Every line below between the one holding "raws = mem_load()" and the one holding "1. The diff, hunk by hunk.", inclusive, should be copied exactly, and no other line.

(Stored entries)
# # # # # # #

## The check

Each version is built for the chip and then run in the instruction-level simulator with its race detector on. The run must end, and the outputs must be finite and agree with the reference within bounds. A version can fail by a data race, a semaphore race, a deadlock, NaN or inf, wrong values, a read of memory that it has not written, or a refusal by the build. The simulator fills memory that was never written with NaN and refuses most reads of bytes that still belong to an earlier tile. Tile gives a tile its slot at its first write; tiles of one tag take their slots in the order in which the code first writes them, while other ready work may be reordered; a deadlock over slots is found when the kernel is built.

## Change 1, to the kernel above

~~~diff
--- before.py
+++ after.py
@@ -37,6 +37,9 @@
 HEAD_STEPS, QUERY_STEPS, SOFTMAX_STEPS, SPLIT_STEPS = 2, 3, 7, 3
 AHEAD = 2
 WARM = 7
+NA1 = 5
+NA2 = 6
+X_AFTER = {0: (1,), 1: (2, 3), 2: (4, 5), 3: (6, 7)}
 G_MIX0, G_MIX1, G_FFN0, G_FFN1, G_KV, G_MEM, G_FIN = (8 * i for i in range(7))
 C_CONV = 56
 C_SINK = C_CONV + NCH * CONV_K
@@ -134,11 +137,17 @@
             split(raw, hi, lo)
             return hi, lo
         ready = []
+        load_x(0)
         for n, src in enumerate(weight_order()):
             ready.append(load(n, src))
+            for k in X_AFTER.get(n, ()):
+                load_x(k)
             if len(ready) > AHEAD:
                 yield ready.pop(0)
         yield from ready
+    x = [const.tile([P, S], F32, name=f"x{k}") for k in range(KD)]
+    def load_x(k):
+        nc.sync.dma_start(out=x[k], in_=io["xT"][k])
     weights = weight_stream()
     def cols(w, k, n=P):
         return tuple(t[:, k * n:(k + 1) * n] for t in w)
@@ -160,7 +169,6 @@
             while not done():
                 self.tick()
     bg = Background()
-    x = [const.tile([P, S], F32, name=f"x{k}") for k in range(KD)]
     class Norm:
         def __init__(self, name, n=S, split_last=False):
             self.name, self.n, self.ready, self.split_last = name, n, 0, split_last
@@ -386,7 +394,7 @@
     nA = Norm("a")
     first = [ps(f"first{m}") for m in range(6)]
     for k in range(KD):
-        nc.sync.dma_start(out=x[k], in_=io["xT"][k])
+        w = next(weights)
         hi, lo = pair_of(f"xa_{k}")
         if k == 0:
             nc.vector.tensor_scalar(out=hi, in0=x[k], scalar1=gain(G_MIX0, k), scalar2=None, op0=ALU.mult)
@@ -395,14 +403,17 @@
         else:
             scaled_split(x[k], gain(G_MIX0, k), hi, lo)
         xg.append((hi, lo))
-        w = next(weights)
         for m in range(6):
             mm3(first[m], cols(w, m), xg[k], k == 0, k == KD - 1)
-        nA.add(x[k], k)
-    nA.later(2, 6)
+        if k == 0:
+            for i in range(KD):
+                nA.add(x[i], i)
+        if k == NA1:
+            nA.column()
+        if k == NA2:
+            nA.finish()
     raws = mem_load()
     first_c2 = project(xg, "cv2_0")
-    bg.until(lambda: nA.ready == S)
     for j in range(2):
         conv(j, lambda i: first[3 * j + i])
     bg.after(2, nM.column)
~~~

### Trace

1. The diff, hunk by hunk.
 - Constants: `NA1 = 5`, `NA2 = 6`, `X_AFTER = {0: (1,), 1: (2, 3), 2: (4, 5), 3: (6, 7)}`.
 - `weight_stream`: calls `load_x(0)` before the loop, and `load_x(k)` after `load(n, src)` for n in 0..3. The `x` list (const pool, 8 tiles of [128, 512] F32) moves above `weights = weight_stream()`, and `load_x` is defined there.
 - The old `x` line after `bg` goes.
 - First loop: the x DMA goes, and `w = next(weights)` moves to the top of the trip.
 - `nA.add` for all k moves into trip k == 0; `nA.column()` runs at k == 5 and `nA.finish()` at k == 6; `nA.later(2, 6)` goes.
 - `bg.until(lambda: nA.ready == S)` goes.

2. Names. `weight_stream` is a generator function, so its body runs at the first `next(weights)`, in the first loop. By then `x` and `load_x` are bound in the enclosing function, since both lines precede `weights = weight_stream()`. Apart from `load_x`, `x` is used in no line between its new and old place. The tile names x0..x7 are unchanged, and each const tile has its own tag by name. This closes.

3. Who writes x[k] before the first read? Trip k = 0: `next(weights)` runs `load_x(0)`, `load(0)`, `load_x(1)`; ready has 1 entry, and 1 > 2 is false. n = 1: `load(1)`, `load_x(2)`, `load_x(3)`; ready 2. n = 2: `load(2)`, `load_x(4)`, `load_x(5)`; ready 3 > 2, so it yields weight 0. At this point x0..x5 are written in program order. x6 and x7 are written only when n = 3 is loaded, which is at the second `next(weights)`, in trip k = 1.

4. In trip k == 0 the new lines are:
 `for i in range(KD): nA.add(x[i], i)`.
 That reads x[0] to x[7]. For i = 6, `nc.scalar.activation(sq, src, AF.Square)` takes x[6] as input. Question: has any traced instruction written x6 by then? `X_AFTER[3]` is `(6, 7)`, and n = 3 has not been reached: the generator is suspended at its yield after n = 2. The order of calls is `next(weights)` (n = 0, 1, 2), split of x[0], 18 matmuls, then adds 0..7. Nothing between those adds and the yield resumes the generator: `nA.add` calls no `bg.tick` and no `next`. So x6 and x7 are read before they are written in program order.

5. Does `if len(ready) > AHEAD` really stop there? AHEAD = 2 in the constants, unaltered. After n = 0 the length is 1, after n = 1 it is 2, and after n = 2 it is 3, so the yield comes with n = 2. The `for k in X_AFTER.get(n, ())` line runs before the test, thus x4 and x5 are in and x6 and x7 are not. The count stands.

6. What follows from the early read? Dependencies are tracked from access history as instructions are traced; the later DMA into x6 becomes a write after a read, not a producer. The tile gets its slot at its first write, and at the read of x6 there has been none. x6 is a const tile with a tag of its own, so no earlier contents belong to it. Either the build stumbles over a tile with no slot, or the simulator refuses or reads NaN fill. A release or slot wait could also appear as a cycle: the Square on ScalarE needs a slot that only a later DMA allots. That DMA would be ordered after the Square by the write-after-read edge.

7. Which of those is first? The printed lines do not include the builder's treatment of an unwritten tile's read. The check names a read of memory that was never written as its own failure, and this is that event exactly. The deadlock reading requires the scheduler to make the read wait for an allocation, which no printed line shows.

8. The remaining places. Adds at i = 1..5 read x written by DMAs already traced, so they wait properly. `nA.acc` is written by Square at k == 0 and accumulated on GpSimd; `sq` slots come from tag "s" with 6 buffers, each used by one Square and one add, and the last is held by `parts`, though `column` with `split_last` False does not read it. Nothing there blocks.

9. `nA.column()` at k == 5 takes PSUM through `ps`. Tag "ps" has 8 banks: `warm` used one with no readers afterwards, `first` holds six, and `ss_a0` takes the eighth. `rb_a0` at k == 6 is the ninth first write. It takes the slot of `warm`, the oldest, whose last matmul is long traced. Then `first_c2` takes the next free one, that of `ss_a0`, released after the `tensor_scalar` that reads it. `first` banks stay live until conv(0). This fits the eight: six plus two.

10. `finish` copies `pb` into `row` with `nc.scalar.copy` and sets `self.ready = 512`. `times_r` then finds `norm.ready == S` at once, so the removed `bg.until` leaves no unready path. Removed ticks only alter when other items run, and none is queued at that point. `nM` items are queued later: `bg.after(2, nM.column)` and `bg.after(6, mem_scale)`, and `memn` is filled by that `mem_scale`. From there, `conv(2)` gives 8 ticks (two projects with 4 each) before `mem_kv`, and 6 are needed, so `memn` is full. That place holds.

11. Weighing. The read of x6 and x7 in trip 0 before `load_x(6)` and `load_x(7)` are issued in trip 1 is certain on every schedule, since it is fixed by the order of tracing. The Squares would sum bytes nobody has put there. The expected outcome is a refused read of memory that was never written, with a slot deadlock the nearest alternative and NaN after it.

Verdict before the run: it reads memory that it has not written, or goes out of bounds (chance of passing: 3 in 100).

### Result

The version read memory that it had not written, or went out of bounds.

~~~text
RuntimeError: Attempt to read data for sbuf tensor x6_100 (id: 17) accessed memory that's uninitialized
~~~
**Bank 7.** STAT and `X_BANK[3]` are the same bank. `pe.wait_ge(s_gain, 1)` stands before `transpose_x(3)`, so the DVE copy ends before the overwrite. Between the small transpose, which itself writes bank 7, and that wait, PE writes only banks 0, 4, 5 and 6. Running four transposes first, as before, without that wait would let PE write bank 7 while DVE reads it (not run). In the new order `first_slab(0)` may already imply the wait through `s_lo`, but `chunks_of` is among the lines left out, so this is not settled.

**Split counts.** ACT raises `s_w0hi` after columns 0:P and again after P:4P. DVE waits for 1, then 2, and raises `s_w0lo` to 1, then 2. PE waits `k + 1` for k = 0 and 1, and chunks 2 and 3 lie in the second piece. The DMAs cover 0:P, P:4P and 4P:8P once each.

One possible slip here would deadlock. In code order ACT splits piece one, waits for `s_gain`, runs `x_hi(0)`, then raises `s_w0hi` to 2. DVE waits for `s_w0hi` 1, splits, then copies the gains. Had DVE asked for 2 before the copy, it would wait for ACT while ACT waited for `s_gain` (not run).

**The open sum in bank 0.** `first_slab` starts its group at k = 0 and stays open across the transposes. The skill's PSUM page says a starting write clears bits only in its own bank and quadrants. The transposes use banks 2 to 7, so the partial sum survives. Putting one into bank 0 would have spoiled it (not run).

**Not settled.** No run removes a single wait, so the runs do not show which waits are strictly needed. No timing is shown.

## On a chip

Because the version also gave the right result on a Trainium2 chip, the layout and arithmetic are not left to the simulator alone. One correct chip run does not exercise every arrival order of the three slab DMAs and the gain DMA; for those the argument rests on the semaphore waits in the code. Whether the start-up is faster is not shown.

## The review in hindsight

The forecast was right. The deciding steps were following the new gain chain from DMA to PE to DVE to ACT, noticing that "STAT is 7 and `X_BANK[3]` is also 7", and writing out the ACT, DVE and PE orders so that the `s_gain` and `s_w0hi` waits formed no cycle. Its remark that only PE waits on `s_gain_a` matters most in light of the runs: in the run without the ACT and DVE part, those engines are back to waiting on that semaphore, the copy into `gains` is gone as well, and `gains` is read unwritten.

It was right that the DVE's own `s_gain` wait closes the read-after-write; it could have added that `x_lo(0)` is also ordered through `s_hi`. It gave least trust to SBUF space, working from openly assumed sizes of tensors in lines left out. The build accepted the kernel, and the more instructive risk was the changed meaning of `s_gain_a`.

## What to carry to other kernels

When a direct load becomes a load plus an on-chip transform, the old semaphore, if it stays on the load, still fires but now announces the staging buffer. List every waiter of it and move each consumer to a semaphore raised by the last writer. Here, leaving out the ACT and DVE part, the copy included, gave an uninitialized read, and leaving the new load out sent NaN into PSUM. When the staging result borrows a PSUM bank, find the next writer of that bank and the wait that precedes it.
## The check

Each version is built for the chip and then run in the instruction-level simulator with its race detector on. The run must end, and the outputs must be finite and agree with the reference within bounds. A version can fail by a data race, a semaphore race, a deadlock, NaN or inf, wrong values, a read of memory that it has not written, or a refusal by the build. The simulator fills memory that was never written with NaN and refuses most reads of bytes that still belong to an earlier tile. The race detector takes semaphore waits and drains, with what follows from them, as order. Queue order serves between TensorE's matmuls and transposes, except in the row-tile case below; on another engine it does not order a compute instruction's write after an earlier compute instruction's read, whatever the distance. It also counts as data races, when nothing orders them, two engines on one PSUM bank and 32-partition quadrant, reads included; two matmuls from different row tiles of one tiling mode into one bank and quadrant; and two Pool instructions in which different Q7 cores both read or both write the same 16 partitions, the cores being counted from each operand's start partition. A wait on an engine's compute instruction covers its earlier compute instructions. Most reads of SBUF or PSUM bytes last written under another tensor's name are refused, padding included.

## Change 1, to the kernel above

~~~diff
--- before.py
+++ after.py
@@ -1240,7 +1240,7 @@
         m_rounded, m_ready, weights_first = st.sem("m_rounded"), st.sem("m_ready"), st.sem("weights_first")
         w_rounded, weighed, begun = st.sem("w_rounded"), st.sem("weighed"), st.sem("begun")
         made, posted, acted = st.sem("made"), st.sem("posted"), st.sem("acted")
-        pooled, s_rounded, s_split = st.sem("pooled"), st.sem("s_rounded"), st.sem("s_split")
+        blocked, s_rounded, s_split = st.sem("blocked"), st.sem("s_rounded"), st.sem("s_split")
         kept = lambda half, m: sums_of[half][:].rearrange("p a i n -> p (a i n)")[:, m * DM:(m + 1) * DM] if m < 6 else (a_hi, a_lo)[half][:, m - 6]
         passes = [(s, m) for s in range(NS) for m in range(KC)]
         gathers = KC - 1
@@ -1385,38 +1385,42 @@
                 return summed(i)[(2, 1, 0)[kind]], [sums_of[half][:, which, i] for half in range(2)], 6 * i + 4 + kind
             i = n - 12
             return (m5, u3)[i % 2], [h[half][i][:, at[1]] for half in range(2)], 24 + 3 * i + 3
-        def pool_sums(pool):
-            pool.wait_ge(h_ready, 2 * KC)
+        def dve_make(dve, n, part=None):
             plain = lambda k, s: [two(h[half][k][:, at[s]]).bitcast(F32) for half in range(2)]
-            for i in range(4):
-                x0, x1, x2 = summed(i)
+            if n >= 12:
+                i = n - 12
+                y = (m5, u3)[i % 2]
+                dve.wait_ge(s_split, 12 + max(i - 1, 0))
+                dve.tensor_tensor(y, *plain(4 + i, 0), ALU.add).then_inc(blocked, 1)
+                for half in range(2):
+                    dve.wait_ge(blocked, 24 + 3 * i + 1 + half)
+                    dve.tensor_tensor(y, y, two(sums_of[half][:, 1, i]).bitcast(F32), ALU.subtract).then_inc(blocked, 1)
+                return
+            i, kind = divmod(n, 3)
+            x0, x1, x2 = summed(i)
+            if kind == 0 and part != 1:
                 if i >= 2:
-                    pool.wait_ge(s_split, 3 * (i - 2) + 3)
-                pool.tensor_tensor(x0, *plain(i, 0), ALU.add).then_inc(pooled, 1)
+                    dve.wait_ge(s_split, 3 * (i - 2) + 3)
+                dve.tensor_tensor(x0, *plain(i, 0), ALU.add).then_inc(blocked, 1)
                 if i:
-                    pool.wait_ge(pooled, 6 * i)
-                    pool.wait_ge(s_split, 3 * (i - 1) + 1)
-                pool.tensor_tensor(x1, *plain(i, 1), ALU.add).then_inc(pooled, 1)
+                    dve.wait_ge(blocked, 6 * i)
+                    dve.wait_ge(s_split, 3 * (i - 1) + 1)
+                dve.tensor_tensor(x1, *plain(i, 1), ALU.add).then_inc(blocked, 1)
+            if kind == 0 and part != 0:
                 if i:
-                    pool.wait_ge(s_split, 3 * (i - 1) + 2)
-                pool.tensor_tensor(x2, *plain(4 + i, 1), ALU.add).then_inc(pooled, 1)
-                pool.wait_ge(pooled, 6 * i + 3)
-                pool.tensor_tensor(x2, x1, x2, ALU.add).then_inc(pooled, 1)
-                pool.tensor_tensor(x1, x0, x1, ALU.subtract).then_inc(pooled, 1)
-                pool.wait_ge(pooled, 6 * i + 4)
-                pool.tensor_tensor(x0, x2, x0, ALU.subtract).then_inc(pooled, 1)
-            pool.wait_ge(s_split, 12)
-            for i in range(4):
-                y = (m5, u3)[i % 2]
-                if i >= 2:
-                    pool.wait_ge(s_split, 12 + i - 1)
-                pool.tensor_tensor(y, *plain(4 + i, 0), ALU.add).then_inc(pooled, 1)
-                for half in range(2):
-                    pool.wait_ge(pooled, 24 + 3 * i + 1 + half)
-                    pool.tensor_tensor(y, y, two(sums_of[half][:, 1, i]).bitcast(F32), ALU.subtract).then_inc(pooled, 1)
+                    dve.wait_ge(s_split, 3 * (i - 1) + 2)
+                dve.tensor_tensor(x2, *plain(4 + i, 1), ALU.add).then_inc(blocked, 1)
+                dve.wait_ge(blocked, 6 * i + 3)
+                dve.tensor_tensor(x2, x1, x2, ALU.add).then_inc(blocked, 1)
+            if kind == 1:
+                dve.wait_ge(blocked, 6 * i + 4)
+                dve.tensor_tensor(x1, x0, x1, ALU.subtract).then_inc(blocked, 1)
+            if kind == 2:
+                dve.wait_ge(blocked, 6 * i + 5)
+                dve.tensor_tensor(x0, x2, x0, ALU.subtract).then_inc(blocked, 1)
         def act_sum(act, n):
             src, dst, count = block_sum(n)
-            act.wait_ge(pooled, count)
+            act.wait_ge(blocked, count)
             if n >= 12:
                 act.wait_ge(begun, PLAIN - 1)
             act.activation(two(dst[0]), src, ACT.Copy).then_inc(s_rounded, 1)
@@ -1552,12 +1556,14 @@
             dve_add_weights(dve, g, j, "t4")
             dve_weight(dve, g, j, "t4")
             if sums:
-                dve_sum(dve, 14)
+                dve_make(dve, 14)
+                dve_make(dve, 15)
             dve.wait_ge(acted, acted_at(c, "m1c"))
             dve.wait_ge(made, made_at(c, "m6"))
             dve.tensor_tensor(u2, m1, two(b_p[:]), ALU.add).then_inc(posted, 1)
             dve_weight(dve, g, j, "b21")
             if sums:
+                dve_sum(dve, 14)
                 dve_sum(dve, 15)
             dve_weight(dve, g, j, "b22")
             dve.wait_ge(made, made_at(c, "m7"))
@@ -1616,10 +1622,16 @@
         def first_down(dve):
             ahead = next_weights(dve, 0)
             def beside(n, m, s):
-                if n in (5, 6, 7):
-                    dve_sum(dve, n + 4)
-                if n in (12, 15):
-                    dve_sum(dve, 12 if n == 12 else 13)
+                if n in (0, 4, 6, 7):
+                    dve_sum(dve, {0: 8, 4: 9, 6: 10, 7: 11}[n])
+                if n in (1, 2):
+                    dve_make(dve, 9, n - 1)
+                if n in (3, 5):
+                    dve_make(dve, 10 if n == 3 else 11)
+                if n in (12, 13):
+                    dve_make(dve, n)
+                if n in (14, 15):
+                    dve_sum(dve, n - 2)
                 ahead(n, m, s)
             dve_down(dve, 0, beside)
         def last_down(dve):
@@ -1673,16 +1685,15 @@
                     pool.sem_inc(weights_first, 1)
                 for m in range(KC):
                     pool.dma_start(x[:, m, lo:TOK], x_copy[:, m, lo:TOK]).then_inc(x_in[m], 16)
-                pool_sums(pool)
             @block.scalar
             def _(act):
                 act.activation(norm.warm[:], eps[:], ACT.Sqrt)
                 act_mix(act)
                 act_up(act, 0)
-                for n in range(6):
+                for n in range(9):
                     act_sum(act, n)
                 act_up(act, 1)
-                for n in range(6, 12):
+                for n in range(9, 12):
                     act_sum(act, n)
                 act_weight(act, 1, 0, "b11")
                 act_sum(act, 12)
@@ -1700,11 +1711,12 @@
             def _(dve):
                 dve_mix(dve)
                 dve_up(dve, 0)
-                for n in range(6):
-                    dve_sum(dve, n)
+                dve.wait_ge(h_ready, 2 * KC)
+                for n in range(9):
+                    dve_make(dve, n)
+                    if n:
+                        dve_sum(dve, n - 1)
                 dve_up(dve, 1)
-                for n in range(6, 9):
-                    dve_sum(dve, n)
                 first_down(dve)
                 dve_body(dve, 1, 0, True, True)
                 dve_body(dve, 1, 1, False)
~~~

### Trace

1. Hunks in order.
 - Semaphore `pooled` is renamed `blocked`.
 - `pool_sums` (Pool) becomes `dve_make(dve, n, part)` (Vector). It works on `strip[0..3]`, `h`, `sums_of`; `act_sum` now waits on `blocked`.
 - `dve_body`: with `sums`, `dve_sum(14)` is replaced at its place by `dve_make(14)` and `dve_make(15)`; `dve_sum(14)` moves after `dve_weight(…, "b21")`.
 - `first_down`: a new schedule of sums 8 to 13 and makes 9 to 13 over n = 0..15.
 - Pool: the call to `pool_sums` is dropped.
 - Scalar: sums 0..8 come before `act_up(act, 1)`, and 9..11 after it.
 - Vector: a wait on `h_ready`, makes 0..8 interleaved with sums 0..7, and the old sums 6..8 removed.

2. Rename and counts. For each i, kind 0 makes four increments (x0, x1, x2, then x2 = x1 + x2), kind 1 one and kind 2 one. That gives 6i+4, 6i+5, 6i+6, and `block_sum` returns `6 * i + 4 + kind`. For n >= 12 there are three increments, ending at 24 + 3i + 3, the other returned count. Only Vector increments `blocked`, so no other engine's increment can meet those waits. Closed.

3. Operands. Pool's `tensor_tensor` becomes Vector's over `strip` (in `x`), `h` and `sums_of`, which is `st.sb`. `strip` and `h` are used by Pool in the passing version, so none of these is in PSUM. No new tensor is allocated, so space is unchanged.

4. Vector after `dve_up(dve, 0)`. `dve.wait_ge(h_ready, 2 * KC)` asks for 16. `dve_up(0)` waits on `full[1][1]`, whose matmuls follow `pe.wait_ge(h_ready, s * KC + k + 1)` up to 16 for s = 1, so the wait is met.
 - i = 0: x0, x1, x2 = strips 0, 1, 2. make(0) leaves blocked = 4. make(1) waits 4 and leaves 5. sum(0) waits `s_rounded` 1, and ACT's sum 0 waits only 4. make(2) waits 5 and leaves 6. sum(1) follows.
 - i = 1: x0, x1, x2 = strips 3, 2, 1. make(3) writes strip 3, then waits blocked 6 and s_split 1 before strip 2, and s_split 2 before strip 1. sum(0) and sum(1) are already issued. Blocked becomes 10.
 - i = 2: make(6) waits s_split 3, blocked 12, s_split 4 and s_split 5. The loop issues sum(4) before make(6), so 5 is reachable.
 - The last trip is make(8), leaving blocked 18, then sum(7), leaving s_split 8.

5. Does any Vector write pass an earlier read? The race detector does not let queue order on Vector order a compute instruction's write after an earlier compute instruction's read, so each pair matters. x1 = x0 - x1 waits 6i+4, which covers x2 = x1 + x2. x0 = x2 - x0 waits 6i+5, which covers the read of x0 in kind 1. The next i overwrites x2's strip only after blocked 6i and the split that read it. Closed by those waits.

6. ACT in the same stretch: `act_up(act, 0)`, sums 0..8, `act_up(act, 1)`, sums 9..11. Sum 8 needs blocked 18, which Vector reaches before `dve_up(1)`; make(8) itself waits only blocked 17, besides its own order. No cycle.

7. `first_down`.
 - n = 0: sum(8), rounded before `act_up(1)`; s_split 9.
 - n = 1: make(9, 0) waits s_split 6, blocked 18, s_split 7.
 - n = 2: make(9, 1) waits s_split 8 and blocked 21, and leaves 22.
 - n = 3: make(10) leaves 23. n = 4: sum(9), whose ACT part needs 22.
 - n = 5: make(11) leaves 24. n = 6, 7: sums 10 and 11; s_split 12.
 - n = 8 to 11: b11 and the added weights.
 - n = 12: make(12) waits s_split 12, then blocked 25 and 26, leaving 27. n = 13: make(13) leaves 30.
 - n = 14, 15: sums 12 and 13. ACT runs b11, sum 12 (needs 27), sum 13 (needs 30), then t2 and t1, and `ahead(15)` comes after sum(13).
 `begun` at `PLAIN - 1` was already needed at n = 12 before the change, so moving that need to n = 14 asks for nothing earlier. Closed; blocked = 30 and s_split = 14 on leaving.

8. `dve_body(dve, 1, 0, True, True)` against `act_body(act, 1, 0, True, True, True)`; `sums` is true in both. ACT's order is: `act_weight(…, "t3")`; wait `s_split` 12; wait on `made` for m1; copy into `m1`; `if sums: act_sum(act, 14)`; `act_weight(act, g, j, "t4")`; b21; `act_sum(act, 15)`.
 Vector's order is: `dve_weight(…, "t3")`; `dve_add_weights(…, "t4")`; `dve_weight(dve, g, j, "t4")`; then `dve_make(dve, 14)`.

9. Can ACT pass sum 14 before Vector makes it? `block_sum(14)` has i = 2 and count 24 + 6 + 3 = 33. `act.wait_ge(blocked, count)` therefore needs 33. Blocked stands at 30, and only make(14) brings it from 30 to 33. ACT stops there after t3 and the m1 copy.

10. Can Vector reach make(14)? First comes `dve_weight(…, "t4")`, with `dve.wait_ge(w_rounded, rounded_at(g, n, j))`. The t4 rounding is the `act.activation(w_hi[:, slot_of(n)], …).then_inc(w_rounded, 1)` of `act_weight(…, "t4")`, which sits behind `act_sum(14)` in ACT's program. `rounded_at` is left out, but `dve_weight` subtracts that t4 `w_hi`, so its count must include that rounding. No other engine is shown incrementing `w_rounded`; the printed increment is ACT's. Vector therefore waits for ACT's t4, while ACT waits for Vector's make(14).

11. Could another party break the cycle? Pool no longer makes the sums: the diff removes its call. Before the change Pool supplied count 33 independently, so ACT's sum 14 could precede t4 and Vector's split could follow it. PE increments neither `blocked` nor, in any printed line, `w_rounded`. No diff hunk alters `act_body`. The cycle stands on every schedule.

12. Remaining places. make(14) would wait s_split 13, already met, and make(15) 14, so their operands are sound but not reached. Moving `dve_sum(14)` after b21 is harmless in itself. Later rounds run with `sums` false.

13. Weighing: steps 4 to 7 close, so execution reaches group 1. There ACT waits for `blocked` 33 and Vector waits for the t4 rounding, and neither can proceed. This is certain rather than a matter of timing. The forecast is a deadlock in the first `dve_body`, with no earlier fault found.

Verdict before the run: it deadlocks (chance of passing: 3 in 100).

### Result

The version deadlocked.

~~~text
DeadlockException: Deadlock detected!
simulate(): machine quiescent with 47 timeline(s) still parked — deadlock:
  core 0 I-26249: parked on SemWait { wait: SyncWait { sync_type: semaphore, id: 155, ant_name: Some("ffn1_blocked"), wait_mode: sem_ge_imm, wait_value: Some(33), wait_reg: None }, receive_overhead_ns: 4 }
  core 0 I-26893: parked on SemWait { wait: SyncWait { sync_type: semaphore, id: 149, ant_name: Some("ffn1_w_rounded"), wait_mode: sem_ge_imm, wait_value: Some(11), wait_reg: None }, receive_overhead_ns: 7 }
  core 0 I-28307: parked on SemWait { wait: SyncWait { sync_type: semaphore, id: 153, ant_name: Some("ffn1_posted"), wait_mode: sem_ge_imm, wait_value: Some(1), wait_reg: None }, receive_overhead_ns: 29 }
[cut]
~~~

# # # # # # #

» **Answer to the exercise**:
     raws = mem_load()
     first_c2 = project(xg, "cv2_0")
-    bg.until(lambda: nA.ready == S)
     for j in range(2):
         conv(j, lambda i: first[3 * j + i])
     bg.after(2, nM.column)
~~~

### Trace

1. The diff, hunk by hunk.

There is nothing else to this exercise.